WORK TO COMPLETE: Search the listing for the word "enumerate" and copy every line where it turns up.

Content starts

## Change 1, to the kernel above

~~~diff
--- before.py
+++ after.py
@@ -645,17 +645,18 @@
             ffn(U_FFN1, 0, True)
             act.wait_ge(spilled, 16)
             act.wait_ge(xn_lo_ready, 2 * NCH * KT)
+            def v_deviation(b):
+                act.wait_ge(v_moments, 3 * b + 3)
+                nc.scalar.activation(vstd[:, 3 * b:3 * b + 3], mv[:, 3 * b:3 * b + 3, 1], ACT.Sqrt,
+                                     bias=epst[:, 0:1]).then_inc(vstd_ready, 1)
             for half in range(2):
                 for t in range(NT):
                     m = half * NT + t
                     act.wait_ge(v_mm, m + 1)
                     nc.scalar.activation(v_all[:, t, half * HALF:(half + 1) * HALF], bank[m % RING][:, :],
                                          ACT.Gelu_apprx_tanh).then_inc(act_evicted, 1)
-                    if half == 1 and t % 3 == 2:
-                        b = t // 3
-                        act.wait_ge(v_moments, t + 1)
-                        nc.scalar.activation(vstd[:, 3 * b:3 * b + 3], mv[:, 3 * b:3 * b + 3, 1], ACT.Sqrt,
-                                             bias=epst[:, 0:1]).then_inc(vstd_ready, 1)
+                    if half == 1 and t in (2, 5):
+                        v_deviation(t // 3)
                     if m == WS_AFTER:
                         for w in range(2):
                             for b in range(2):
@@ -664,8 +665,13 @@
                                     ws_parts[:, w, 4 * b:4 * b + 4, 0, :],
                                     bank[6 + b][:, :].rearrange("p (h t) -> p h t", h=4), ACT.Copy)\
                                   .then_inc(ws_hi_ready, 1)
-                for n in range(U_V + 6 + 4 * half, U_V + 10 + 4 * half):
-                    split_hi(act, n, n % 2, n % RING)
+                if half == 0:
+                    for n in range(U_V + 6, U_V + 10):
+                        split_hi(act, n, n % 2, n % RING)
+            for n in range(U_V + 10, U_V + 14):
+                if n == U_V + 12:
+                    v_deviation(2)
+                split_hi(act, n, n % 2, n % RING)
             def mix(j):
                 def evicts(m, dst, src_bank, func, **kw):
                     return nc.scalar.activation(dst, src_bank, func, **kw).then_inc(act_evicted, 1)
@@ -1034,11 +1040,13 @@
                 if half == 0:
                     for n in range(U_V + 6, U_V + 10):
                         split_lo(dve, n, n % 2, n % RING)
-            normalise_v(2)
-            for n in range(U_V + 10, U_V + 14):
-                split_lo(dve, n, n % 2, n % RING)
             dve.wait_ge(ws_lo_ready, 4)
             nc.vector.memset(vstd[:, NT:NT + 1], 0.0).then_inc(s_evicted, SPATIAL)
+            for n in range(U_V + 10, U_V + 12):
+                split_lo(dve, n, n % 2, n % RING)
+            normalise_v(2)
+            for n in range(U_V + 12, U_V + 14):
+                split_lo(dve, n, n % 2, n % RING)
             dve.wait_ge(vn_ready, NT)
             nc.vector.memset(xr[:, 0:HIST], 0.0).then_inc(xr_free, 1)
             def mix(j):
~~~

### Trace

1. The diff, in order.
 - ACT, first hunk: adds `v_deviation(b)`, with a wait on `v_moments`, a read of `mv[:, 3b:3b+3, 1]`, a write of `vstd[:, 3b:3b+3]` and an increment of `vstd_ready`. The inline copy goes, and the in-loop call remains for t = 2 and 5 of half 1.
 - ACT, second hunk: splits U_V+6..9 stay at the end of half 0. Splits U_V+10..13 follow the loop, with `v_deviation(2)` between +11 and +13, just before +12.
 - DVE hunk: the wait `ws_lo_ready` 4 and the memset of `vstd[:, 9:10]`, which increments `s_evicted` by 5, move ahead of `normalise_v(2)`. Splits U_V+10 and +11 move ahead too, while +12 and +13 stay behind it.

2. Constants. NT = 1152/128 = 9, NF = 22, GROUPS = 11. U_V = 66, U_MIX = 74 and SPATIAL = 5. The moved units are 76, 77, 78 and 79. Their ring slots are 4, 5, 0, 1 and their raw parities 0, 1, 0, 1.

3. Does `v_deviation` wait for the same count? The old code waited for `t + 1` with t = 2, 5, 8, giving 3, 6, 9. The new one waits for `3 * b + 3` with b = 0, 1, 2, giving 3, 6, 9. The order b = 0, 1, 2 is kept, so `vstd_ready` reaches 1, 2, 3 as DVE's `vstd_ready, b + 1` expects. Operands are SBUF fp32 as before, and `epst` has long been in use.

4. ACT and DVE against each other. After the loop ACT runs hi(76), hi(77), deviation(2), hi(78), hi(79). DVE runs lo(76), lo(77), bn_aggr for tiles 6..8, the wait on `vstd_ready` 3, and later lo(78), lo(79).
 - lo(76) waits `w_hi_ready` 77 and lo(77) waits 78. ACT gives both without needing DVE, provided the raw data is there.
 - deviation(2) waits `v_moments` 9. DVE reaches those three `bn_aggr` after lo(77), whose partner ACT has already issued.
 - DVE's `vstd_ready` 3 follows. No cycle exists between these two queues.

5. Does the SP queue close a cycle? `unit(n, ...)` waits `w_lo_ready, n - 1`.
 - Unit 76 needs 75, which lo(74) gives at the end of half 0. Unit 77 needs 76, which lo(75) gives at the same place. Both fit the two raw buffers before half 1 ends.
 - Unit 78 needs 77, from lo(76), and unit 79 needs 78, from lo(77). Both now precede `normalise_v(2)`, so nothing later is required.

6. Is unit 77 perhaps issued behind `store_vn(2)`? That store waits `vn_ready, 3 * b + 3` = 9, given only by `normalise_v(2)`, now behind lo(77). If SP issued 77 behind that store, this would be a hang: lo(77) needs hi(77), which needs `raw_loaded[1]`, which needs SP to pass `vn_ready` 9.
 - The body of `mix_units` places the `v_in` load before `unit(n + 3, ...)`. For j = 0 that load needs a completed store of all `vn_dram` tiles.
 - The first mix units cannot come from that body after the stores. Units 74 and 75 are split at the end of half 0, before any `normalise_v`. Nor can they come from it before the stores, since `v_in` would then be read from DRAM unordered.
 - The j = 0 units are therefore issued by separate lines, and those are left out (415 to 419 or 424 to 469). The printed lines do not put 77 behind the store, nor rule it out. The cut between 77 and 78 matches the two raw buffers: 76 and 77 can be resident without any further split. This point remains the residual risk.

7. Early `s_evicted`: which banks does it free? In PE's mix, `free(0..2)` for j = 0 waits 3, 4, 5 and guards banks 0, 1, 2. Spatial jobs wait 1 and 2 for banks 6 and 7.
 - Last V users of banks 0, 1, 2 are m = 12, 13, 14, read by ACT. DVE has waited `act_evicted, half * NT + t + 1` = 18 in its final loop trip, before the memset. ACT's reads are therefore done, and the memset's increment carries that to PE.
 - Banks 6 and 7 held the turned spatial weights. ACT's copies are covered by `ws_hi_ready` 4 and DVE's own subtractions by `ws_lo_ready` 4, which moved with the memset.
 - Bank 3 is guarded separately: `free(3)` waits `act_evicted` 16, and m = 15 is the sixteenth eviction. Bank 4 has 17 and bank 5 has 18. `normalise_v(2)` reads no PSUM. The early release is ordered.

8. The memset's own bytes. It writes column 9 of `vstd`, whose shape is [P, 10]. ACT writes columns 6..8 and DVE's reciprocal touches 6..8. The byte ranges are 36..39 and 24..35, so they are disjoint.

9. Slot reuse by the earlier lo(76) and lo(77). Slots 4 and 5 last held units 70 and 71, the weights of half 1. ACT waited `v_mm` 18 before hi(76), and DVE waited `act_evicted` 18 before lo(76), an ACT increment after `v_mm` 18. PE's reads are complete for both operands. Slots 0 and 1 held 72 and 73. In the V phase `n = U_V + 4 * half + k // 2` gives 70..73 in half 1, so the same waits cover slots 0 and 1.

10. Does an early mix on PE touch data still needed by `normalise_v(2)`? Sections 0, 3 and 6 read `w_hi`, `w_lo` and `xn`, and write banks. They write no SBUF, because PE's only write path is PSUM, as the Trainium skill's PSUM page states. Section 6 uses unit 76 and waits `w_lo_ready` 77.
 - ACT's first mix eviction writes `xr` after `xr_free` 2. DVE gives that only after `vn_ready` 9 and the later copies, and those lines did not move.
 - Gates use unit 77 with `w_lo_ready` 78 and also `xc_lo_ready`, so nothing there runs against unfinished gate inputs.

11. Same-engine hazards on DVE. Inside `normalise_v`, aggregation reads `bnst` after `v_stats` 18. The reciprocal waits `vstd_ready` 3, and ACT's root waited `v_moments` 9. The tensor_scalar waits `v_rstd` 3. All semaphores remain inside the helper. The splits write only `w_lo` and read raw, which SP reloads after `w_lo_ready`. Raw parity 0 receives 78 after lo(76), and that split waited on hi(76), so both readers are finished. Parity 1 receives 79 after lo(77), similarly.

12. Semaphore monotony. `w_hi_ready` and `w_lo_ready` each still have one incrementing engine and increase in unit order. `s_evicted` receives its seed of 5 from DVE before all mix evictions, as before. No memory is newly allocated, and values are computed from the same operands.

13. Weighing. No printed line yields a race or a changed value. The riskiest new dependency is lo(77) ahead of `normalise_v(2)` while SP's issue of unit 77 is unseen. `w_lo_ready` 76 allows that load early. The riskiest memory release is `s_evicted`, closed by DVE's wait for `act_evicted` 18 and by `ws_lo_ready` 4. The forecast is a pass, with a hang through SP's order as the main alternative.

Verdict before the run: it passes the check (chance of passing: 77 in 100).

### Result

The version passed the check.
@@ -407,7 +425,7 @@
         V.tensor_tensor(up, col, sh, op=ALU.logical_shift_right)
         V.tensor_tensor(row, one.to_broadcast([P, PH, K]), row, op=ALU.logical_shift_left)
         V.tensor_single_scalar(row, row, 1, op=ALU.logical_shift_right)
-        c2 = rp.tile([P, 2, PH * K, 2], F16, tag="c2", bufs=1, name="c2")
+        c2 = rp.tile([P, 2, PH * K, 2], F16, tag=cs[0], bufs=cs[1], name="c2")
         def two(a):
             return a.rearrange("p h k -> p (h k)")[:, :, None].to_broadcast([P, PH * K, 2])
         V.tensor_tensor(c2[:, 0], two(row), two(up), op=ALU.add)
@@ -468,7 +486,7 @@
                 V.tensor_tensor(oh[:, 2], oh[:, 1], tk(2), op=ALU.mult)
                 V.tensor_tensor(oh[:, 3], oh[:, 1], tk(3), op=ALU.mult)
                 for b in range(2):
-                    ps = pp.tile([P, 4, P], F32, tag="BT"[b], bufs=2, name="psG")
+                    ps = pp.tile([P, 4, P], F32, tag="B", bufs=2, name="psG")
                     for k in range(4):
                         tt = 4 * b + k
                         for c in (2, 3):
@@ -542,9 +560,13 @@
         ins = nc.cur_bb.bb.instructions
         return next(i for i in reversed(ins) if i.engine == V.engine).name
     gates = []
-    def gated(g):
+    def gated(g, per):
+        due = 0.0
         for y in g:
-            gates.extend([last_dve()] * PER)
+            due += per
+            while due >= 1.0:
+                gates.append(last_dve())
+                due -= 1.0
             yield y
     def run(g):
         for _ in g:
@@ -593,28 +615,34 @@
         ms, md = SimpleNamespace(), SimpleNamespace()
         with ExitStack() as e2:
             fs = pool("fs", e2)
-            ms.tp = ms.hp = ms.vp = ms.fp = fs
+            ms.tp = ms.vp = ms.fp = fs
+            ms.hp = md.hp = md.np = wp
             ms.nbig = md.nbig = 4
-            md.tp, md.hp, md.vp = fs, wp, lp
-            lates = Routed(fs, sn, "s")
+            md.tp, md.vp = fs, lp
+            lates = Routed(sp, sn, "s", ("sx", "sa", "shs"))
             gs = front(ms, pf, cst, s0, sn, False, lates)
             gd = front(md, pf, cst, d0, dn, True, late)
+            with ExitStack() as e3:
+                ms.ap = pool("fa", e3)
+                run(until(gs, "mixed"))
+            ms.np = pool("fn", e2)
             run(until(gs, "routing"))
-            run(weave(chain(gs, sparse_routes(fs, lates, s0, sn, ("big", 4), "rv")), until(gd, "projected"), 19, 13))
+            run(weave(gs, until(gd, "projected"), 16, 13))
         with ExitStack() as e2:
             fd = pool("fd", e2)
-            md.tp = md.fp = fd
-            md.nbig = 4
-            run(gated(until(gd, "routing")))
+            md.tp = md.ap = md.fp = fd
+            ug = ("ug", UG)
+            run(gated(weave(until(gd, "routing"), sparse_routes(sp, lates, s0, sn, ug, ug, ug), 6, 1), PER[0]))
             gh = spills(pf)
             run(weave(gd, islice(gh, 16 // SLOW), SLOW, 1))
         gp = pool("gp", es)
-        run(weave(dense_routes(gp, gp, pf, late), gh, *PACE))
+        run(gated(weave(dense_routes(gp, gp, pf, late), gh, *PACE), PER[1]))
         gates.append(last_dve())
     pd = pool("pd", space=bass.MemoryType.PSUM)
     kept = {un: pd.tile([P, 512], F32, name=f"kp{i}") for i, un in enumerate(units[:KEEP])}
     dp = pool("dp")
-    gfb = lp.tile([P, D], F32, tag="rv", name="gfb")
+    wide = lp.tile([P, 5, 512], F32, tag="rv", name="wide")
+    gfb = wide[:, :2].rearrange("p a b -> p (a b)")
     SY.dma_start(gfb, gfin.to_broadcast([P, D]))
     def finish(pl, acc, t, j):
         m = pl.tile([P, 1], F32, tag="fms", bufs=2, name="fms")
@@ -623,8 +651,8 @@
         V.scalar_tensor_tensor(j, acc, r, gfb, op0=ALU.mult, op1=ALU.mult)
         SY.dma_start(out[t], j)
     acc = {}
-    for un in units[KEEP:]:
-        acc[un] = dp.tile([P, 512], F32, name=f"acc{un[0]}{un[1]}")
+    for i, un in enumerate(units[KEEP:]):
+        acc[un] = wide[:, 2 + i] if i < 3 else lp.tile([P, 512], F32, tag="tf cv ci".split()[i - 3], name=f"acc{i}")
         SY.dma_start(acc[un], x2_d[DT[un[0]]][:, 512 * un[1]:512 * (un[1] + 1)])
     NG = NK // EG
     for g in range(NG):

Content ends

RESULT:
     kept = {un: pd.tile([P, 512], F32, name=f"kp{i}") for i, un in enumerate(units[:KEEP])}
+    for i, un in enumerate(units[KEEP:]):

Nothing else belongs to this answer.